Exercise objective ->
Pick out each line of the records in which the word "four" appears.

Extracted data ->
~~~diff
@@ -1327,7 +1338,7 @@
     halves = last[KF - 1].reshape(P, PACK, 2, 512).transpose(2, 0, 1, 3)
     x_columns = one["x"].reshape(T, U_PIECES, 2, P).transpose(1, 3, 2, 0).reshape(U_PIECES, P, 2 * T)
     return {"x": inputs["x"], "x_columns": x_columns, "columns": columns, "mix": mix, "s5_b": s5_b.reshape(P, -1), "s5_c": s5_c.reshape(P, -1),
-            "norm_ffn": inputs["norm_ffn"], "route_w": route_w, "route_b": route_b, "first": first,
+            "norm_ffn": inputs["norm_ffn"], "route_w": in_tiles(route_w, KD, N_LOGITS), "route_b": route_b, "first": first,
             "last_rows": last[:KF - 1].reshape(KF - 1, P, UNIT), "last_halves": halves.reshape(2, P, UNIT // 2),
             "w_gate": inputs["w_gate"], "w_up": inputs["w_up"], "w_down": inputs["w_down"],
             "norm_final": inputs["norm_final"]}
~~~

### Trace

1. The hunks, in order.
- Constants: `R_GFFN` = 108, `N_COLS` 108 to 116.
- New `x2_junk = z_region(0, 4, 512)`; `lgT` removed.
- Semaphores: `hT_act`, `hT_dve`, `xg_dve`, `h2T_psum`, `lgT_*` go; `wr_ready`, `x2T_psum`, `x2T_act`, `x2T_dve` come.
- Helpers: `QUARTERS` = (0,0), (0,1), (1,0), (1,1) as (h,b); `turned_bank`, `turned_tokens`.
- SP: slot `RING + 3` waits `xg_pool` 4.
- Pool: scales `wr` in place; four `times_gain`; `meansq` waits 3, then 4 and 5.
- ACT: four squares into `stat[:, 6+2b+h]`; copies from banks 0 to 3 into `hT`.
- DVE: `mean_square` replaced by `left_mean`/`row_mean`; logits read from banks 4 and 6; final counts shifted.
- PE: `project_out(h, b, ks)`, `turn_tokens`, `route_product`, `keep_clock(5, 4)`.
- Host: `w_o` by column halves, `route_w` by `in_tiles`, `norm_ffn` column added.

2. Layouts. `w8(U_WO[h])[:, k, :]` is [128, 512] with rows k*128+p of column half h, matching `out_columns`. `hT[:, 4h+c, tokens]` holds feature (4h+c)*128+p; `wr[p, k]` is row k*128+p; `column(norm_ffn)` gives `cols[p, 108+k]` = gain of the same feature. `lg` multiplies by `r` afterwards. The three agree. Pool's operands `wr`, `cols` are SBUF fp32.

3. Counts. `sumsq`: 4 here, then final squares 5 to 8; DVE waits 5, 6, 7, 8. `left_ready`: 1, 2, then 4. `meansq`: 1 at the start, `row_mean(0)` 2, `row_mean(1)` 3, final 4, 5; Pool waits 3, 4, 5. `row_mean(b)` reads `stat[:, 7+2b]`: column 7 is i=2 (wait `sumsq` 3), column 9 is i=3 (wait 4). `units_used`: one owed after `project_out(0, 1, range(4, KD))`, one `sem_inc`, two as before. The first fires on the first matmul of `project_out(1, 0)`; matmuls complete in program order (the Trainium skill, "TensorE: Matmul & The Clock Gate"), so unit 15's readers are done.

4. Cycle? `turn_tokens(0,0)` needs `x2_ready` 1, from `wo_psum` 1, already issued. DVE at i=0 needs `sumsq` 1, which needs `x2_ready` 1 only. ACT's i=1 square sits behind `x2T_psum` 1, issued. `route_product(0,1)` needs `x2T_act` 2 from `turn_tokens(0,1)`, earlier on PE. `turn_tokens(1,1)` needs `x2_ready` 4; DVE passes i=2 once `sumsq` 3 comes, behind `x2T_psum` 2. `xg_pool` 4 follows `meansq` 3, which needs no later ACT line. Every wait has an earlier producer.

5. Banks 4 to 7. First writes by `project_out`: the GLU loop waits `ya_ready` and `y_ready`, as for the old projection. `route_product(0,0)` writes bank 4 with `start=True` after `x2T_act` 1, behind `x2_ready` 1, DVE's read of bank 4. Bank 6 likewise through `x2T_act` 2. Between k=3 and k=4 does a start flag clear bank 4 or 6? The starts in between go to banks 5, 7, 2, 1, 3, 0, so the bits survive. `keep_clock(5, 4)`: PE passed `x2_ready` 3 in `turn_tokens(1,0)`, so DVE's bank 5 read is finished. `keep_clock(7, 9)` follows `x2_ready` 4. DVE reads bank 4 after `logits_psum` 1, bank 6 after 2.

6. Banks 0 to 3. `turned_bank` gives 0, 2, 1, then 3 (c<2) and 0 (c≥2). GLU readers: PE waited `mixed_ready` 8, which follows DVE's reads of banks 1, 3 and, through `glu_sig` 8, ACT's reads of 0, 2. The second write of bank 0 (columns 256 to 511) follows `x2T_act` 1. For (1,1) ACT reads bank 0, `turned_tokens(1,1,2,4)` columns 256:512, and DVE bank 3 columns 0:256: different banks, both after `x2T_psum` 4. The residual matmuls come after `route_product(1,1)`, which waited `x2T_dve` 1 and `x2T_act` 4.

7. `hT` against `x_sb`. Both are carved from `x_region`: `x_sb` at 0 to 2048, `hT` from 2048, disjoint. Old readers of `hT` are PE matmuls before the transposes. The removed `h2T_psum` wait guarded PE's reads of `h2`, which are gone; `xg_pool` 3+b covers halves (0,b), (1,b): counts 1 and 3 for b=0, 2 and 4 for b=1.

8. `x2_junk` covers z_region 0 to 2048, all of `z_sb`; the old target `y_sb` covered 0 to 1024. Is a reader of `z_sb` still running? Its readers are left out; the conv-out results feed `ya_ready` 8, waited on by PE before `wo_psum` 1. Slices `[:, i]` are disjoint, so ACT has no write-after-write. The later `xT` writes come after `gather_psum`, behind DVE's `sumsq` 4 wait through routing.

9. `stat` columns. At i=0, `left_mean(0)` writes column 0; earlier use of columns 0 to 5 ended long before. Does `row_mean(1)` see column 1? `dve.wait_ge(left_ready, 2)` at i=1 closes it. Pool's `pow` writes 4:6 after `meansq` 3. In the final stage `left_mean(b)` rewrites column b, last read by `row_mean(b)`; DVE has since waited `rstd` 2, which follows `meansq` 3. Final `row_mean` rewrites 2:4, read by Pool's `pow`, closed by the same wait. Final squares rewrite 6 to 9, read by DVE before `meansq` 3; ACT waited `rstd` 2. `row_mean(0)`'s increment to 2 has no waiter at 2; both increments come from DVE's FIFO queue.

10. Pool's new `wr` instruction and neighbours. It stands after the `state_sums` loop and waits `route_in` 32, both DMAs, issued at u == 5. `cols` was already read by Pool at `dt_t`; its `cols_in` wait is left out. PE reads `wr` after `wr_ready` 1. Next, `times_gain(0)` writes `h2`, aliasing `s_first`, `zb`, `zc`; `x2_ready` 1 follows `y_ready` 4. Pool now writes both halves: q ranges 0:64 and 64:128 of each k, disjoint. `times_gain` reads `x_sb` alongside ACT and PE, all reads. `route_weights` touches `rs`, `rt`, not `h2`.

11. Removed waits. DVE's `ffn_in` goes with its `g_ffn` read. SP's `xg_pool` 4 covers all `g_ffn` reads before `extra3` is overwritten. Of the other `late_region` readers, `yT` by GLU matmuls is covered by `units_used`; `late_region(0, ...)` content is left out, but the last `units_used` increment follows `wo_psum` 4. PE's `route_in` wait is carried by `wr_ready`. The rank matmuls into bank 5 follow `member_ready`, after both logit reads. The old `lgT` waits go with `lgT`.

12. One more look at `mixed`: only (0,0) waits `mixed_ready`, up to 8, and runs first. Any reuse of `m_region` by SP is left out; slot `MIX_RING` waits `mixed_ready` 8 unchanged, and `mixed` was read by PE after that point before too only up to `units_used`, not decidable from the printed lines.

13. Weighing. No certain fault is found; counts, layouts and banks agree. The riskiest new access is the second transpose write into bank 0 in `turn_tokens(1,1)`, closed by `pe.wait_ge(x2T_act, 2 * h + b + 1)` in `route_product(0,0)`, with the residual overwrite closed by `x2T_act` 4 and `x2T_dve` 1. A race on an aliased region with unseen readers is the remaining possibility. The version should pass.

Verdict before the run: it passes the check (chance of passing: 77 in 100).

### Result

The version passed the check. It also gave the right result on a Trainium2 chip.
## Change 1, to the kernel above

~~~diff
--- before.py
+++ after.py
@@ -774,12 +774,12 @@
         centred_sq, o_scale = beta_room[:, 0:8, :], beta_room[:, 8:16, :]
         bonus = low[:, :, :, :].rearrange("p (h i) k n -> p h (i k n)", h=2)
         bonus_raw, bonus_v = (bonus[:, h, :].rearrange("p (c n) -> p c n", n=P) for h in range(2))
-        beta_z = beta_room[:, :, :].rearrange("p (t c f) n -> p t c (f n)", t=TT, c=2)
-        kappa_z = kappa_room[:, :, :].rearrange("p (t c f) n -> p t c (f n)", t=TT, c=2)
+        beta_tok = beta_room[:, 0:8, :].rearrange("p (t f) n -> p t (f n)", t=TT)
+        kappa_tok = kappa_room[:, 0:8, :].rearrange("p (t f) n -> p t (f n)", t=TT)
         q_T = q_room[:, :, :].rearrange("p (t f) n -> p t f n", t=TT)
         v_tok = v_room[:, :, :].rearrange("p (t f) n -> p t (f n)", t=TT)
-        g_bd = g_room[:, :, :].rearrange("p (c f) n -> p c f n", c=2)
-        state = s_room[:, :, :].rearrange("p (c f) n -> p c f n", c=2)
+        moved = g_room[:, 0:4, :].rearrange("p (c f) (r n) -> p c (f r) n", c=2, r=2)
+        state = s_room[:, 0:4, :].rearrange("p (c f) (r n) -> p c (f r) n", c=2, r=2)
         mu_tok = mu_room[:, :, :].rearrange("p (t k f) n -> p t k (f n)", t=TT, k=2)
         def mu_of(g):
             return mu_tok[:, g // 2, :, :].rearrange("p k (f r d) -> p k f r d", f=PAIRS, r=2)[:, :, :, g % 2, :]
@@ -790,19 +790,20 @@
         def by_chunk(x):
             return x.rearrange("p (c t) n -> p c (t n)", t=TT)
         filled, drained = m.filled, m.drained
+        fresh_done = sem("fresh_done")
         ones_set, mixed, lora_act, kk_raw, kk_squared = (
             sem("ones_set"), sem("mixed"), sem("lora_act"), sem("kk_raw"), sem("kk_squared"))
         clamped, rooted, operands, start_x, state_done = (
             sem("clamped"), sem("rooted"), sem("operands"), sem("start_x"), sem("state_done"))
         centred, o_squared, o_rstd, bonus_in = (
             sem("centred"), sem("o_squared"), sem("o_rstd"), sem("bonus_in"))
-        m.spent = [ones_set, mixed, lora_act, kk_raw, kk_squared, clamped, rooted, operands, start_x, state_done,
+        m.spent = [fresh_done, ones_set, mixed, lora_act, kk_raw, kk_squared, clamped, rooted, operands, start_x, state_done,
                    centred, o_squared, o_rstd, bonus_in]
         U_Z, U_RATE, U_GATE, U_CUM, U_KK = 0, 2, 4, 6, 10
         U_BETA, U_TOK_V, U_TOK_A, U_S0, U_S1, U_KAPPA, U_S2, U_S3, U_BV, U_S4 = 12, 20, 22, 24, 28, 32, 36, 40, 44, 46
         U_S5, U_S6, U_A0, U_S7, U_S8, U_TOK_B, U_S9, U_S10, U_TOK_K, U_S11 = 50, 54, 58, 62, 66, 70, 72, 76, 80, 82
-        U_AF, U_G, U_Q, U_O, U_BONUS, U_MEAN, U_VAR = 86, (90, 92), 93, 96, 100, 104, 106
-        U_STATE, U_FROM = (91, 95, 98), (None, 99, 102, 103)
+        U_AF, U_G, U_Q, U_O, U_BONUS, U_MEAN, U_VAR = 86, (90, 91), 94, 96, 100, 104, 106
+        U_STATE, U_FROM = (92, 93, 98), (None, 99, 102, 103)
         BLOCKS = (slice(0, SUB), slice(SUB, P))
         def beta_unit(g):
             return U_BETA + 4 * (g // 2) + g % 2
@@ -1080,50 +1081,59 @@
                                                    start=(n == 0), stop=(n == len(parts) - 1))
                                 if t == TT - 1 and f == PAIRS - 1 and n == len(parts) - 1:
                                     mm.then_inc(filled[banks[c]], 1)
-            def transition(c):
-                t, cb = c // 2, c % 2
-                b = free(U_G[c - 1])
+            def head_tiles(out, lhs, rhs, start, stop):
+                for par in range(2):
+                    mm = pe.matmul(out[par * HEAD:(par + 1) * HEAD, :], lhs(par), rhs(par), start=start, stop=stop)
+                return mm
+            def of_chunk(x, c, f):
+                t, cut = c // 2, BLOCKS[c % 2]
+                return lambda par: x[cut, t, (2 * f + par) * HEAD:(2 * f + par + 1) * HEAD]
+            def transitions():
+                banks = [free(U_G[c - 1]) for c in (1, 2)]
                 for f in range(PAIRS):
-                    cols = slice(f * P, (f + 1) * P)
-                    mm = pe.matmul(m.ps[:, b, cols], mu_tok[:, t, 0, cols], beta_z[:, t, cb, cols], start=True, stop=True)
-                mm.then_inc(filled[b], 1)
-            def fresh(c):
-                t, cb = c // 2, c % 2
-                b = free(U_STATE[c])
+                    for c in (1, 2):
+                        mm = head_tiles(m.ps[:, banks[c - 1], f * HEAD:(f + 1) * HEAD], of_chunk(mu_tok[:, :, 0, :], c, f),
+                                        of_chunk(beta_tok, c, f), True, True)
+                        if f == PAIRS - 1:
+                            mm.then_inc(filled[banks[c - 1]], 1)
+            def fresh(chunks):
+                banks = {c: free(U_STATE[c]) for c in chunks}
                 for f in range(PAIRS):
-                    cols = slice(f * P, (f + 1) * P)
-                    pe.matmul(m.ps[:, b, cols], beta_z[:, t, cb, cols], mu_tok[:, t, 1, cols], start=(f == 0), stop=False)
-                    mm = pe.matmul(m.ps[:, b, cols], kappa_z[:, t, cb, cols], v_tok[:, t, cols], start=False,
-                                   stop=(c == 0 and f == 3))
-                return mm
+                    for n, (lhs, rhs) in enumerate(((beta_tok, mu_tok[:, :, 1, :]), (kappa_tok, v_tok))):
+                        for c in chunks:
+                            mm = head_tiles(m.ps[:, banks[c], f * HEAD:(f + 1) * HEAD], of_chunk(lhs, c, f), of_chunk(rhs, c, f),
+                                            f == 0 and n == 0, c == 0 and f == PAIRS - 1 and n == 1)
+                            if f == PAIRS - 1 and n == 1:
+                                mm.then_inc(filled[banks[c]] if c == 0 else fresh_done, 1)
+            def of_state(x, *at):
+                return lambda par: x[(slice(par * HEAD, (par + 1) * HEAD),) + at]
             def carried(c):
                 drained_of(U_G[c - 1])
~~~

Response for this exercise ->
- Pool: scales `wr` in place; four `times_gain`; `meansq` waits 3, then 4 and 5.
- ACT: four squares into `stat[:, 6+2b+h]`; copies from banks 0 to 3 into `hT`.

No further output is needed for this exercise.